Lines to restate from the data below: from the one containing "four are unchanged." to the one containing "a tracked read.", both included. Give them again exactly, and only them.

(Source records)
......

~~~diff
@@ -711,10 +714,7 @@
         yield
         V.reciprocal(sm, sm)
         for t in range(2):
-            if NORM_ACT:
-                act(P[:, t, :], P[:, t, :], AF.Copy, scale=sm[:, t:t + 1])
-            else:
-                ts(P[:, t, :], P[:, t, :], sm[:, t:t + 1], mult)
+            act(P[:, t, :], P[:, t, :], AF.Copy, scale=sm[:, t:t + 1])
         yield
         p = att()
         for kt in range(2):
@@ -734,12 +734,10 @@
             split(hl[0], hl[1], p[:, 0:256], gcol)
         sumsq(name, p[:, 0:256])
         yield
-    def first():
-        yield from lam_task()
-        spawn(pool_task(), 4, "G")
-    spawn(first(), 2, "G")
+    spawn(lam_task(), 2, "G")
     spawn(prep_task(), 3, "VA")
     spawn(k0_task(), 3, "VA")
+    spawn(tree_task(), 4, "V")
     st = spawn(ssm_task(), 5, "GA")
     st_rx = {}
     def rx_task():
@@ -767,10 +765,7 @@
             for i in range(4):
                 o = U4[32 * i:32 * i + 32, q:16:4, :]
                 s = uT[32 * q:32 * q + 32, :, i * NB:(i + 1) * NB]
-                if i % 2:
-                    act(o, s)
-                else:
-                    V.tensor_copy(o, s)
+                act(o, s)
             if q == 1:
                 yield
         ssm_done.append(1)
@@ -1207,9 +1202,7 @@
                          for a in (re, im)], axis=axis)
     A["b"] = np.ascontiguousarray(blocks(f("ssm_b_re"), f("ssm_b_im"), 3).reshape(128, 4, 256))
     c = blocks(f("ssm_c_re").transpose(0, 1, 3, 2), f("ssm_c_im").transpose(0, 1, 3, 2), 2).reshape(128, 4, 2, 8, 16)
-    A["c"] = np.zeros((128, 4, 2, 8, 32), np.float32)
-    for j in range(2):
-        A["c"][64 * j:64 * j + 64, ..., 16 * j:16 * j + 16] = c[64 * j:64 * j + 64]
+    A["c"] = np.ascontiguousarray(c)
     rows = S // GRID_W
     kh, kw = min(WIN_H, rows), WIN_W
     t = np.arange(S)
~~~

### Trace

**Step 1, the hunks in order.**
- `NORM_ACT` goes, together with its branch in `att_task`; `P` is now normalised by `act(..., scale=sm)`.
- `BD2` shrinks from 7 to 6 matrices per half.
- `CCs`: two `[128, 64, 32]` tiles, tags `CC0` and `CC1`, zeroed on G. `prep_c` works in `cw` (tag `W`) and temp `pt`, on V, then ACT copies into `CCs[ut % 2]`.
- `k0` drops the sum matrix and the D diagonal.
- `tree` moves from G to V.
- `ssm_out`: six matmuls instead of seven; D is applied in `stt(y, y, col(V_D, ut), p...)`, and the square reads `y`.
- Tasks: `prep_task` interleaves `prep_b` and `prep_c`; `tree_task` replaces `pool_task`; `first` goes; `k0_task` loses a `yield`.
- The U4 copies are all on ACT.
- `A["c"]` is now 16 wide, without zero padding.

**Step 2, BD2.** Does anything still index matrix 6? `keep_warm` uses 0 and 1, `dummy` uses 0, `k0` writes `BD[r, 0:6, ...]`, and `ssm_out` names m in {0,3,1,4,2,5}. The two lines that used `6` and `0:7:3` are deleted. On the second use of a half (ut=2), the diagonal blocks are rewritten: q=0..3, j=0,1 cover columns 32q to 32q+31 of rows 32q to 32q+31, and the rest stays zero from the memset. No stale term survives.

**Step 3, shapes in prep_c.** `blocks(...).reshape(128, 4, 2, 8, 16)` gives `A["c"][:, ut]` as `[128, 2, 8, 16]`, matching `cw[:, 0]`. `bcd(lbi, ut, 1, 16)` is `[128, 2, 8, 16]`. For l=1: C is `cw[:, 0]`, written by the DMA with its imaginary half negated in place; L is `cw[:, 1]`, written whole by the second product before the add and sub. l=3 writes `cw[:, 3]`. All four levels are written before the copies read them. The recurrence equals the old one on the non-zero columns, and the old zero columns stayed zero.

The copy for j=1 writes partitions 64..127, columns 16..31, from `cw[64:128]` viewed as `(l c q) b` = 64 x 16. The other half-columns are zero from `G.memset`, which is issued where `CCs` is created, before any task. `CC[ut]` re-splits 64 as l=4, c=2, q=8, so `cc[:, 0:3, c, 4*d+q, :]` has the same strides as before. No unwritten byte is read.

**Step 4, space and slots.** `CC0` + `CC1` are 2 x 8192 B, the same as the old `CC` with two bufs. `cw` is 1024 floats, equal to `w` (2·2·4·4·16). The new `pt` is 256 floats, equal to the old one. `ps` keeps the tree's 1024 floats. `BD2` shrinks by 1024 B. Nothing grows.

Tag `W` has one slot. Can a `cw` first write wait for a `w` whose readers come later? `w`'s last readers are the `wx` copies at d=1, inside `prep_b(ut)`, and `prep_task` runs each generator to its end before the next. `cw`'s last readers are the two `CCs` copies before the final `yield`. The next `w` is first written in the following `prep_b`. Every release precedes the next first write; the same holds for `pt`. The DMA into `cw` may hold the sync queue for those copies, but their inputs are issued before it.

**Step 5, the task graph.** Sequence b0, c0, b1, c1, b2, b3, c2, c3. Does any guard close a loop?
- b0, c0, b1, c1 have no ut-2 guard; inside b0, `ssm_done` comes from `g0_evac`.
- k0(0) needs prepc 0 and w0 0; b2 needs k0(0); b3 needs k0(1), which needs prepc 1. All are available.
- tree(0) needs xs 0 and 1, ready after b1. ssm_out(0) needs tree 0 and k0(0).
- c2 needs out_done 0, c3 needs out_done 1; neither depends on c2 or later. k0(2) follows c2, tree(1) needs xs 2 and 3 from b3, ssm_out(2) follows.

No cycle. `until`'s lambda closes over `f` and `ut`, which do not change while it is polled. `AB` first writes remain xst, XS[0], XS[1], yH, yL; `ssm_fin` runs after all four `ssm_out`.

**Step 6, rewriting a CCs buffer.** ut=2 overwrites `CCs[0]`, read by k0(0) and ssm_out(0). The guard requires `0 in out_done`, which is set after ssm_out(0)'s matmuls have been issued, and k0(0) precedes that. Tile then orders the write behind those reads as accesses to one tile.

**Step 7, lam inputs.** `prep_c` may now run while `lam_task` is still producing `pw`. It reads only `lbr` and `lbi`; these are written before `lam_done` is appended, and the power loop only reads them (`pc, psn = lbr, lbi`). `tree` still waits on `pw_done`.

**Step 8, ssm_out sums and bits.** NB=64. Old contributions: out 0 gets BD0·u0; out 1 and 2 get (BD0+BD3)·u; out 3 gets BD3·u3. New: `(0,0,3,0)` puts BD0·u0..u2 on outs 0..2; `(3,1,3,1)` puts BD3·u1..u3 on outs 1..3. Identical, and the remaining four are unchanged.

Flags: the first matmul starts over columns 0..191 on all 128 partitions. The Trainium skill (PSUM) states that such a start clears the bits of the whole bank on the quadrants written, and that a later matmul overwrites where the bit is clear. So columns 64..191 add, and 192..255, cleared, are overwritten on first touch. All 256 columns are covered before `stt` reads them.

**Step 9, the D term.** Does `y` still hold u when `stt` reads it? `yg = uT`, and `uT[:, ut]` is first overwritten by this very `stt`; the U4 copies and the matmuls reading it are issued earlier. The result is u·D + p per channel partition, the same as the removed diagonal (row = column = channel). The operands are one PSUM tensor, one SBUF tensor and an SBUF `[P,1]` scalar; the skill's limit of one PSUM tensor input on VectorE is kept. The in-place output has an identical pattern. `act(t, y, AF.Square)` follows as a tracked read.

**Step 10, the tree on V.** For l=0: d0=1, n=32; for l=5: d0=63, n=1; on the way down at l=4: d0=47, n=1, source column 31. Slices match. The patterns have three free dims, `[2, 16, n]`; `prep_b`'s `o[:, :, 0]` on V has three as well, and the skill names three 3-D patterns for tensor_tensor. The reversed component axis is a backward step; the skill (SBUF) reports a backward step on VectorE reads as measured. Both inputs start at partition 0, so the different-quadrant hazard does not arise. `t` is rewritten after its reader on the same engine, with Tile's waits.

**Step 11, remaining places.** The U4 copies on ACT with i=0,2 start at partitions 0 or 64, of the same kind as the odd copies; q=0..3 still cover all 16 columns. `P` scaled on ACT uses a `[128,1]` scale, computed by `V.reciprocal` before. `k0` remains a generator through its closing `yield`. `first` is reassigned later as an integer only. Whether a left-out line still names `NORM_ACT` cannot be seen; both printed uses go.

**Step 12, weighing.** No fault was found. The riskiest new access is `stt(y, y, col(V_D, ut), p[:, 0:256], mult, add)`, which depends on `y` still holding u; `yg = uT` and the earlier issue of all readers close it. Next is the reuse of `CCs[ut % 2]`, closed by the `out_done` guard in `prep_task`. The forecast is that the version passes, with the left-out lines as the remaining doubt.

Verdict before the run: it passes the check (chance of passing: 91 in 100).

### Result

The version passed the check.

......

Task output »
**Step 8, ssm_out sums and bits.** NB=64. Old contributions: out 0 gets BD0·u0; out 1 and 2 get (BD0+BD3)·u; out 3 gets BD3·u3. New: `(0,0,3,0)` puts BD0·u0..u2 on outs 0..2; `(3,1,3,1)` puts BD3·u1..u3 on outs 1..3. Identical, and the remaining four are unchanged.

Flags: the first matmul starts over columns 0..191 on all 128 partitions. The Trainium skill (PSUM) states that such a start clears the bits of the whole bank on the quadrants written, and that a later matmul overwrites where the bit is clear. So columns 64..191 add, and 192..255, cleared, are overwritten on first touch. All 256 columns are covered before `stt` reads them.

**Step 9, the D term.** Does `y` still hold u when `stt` reads it? `yg = uT`, and `uT[:, ut]` is first overwritten by this very `stt`; the U4 copies and the matmuls reading it are issued earlier. The result is u·D + p per channel partition, the same as the removed diagonal (row = column = channel). The operands are one PSUM tensor, one SBUF tensor and an SBUF `[P,1]` scalar; the skill's limit of one PSUM tensor input on VectorE is kept. The in-place output has an identical pattern. `act(t, y, AF.Square)` follows as a tracked read.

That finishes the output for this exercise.